◆ Directions ◆
The reply should contain each record below, returned exactly as given.

Start of Block

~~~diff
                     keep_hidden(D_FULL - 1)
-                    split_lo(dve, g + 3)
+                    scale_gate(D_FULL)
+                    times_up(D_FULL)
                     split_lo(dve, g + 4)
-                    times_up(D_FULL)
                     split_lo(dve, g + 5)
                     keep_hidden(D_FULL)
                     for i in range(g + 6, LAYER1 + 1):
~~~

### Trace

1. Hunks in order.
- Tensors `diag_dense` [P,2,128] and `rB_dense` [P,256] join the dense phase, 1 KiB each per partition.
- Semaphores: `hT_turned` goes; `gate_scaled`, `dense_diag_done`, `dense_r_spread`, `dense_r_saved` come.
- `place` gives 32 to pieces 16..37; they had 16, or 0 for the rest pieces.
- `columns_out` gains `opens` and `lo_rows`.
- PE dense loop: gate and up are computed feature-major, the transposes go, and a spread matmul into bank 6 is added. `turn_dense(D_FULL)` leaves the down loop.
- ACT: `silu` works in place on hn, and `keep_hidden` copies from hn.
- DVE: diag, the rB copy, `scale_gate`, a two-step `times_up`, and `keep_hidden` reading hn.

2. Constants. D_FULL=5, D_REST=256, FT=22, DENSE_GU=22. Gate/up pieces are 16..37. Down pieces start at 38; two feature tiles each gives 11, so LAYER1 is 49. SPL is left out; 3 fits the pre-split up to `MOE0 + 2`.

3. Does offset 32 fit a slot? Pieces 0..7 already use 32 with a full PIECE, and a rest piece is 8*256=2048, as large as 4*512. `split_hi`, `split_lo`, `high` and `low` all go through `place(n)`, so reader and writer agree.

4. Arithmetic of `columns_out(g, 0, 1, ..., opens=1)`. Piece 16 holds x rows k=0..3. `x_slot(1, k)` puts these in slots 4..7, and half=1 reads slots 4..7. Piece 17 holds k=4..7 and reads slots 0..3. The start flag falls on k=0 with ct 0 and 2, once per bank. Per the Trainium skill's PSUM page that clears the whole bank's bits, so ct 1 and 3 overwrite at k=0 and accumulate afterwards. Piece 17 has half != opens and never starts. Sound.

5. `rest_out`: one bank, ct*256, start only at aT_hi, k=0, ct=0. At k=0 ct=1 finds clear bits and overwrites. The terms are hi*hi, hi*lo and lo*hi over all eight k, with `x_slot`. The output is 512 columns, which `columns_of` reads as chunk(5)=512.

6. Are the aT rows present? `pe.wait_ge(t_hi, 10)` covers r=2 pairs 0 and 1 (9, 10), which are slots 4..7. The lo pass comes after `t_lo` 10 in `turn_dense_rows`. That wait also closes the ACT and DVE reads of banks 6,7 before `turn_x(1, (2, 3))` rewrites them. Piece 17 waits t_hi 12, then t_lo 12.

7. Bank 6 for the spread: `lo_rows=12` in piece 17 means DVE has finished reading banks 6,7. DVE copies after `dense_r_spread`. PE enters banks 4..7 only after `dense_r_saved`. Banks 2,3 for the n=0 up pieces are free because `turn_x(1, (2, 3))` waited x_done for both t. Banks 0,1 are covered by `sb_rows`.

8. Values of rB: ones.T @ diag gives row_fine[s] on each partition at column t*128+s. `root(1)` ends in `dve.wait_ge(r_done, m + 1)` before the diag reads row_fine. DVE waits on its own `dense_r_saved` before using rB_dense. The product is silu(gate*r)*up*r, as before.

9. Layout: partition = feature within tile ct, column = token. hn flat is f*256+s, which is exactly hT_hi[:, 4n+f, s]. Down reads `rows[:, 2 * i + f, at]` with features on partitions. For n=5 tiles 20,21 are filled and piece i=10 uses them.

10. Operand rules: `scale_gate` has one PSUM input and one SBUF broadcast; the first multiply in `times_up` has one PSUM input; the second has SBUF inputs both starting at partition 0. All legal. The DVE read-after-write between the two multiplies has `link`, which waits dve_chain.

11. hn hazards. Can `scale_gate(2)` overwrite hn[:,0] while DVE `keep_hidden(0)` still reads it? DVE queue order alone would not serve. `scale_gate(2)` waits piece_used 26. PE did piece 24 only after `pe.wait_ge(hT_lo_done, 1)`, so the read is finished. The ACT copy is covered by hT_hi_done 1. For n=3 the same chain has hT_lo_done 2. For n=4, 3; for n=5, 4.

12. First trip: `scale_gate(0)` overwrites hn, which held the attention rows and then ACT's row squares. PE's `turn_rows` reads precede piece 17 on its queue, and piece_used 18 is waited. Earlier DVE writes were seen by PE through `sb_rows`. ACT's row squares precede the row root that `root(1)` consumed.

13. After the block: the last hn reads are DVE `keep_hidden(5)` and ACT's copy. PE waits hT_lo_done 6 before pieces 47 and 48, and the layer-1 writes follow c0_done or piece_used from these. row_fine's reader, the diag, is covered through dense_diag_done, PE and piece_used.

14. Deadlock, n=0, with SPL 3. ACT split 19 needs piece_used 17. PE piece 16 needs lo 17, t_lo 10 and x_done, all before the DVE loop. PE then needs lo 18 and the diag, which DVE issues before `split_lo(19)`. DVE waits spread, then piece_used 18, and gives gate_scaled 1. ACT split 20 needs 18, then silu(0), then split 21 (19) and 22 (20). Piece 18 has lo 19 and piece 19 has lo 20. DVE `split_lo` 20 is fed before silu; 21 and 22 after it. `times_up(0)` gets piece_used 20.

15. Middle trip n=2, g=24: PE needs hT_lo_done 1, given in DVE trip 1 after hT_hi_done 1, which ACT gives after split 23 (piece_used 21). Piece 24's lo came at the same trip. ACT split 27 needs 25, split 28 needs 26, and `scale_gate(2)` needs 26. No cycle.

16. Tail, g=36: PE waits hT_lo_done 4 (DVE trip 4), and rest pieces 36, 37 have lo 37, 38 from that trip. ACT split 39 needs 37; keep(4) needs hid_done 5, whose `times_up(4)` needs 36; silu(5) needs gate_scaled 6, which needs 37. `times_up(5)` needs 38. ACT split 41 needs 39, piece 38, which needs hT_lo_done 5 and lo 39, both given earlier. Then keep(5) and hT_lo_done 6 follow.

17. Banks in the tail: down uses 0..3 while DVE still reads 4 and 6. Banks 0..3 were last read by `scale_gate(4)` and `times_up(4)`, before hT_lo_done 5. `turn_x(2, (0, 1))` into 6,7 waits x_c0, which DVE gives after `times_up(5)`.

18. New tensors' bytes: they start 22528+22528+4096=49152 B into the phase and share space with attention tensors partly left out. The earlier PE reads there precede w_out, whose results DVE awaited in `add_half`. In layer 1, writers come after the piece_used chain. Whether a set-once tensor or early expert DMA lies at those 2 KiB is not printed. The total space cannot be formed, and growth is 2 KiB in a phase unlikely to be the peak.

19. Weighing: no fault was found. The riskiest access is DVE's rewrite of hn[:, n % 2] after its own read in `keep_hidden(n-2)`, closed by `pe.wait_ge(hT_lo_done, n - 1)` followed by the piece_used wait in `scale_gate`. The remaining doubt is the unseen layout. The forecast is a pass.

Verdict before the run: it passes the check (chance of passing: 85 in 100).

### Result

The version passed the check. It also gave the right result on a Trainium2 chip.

End of Block

◆ Exercise response ◆
~~~diff
                     keep_hidden(D_FULL - 1)
-                    split_lo(dve, g + 3)
+                    scale_gate(D_FULL)
+                    times_up(D_FULL)
                     split_lo(dve, g + 4)
-                    times_up(D_FULL)
                     split_lo(dve, g + 5)
                     keep_hidden(D_FULL)
                     for i in range(g + 6, LAYER1 + 1):
~~~

### Trace

1. Hunks in order.
- Tensors `diag_dense` [P,2,128] and `rB_dense` [P,256] join the dense phase, 1 KiB each per partition.
- Semaphores: `hT_turned` goes; `gate_scaled`, `dense_diag_done`, `dense_r_spread`, `dense_r_saved` come.
- `place` gives 32 to pieces 16..37; they had 16, or 0 for the rest pieces.
- `columns_out` gains `opens` and `lo_rows`.
- PE dense loop: gate and up are computed feature-major, the transposes go, and a spread matmul into bank 6 is added. `turn_dense(D_FULL)` leaves the down loop.
- ACT: `silu` works in place on hn, and `keep_hidden` copies from hn.
- DVE: diag, the rB copy, `scale_gate`, a two-step `times_up`, and `keep_hidden` reading hn.

2. Constants. D_FULL=5, D_REST=256, FT=22, DENSE_GU=22. Gate/up pieces are 16..37. Down pieces start at 38; two feature tiles each gives 11, so LAYER1 is 49. SPL is left out; 3 fits the pre-split up to `MOE0 + 2`.

3. Does offset 32 fit a slot? Pieces 0..7 already use 32 with a full PIECE, and a rest piece is 8*256=2048, as large as 4*512. `split_hi`, `split_lo`, `high` and `low` all go through `place(n)`, so reader and writer agree.

4. Arithmetic of `columns_out(g, 0, 1, ..., opens=1)`. Piece 16 holds x rows k=0..3. `x_slot(1, k)` puts these in slots 4..7, and half=1 reads slots 4..7. Piece 17 holds k=4..7 and reads slots 0..3. The start flag falls on k=0 with ct 0 and 2, once per bank. Per the Trainium skill's PSUM page that clears the whole bank's bits, so ct 1 and 3 overwrite at k=0 and accumulate afterwards. Piece 17 has half != opens and never starts. Sound.

5. `rest_out`: one bank, ct*256, start only at aT_hi, k=0, ct=0. At k=0 ct=1 finds clear bits and overwrites. The terms are hi*hi, hi*lo and lo*hi over all eight k, with `x_slot`. The output is 512 columns, which `columns_of` reads as chunk(5)=512.

6. Are the aT rows present? `pe.wait_ge(t_hi, 10)` covers r=2 pairs 0 and 1 (9, 10), which are slots 4..7. The lo pass comes after `t_lo` 10 in `turn_dense_rows`. That wait also closes the ACT and DVE reads of banks 6,7 before `turn_x(1, (2, 3))` rewrites them. Piece 17 waits t_hi 12, then t_lo 12.

7. Bank 6 for the spread: `lo_rows=12` in piece 17 means DVE has finished reading banks 6,7. DVE copies after `dense_r_spread`. PE enters banks 4..7 only after `dense_r_saved`. Banks 2,3 for the n=0 up pieces are free because `turn_x(1, (2, 3))` waited x_done for both t. Banks 0,1 are covered by `sb_rows`.

8. Values of rB: ones.T @ diag gives row_fine[s] on each partition at column t*128+s. `root(1)` ends in `dve.wait_ge(r_done, m + 1)` before the diag reads row_fine. DVE waits on its own `dense_r_saved` before using rB_dense. The product is silu(gate*r)*up*r, as before.

9. Layout: partition = feature within tile ct, column = token. hn flat is f*256+s, which is exactly hT_hi[:, 4n+f, s]. Down reads `rows[:, 2 * i + f, at]` with features on partitions. For n=5 tiles 20,21 are filled and piece i=10 uses them.

10. Operand rules: `scale_gate` has one PSUM input and one SBUF broadcast; the first multiply in `times_up` has one PSUM input; the second has SBUF inputs both starting at partition 0. All legal. The DVE read-after-write between the two multiplies has `link`, which waits dve_chain.

11. hn hazards. Can `scale_gate(2)` overwrite hn[:,0] while DVE `keep_hidden(0)` still reads it? DVE queue order alone would not serve. `scale_gate(2)` waits piece_used 26. PE did piece 24 only after `pe.wait_ge(hT_lo_done, 1)`, so the read is finished. The ACT copy is covered by hT_hi_done 1. For n=3 the same chain has hT_lo_done 2. For n=4, 3; for n=5, 4.

12. First trip: `scale_gate(0)` overwrites hn, which held the attention rows and then ACT's row squares. PE's `turn_rows` reads precede piece 17 on its queue, and piece_used 18 is waited. Earlier DVE writes were seen by PE through `sb_rows`. ACT's row squares precede the row root that `root(1)` consumed.

13. After the block: the last hn reads are DVE `keep_hidden(5)` and ACT's copy. PE waits hT_lo_done 6 before pieces 47 and 48, and the layer-1 writes follow c0_done or piece_used from these. row_fine's reader, the diag, is covered through dense_diag_done, PE and piece_used.

14. Deadlock, n=0, with SPL 3. ACT split 19 needs piece_used 17. PE piece 16 needs lo 17, t_lo 10 and x_done, all before the DVE loop. PE then needs lo 18 and the diag, which DVE issues before `split_lo(19)`. DVE waits spread, then piece_used 18, and gives gate_scaled 1. ACT split 20 needs 18, then silu(0), then split 21 (19) and 22 (20). Piece 18 has lo 19 and piece 19 has lo 20. DVE `split_lo` 20 is fed before silu; 21 and 22 after it. `times_up(0)` gets piece_used 20.

15. Middle trip n=2, g=24: PE needs hT_lo_done 1, given in DVE trip 1 after hT_hi_done 1, which ACT gives after split 23 (piece_used 21). Piece 24's lo came at the same trip. ACT split 27 needs 25, split 28 needs 26, and `scale_gate(2)` needs 26. No cycle.

16. Tail, g=36: PE waits hT_lo_done 4 (DVE trip 4), and rest pieces 36, 37 have lo 37, 38 from that trip. ACT split 39 needs 37; keep(4) needs hid_done 5, whose `times_up(4)` needs 36; silu(5) needs gate_scaled 6, which needs 37. `times_up(5)` needs 38. ACT split 41 needs 39, piece 38, which needs hT_lo_done 5 and lo 39, both given earlier. Then keep(5) and hT_lo_done 6 follow.

17. Banks in the tail: down uses 0..3 while DVE still reads 4 and 6. Banks 0..3 were last read by `scale_gate(4)` and `times_up(4)`, before hT_lo_done 5. `turn_x(2, (0, 1))` into 6,7 waits x_c0, which DVE gives after `times_up(5)`.

18. New tensors' bytes: they start 22528+22528+4096=49152 B into the phase and share space with attention tensors partly left out. The earlier PE reads there precede w_out, whose results DVE awaited in `add_half`. In layer 1, writers come after the piece_used chain. Whether a set-once tensor or early expert DMA lies at those 2 KiB is not printed. The total space cannot be formed, and growth is 2 KiB in a phase unlikely to be the peak.

19. Weighing: no fault was found. The riskiest access is DVE's rewrite of hn[:, n % 2] after its own read in `keep_hidden(n-2)`, closed by `pe.wait_ge(hT_lo_done, n - 1)` followed by the piece_used wait in `scale_gate`. The remaining doubt is the unseen layout. The forecast is a pass.

Verdict before the run: it passes the check (chance of passing: 85 in 100).

### Result

The version passed the check. It also gave the right result on a Trainium2 chip.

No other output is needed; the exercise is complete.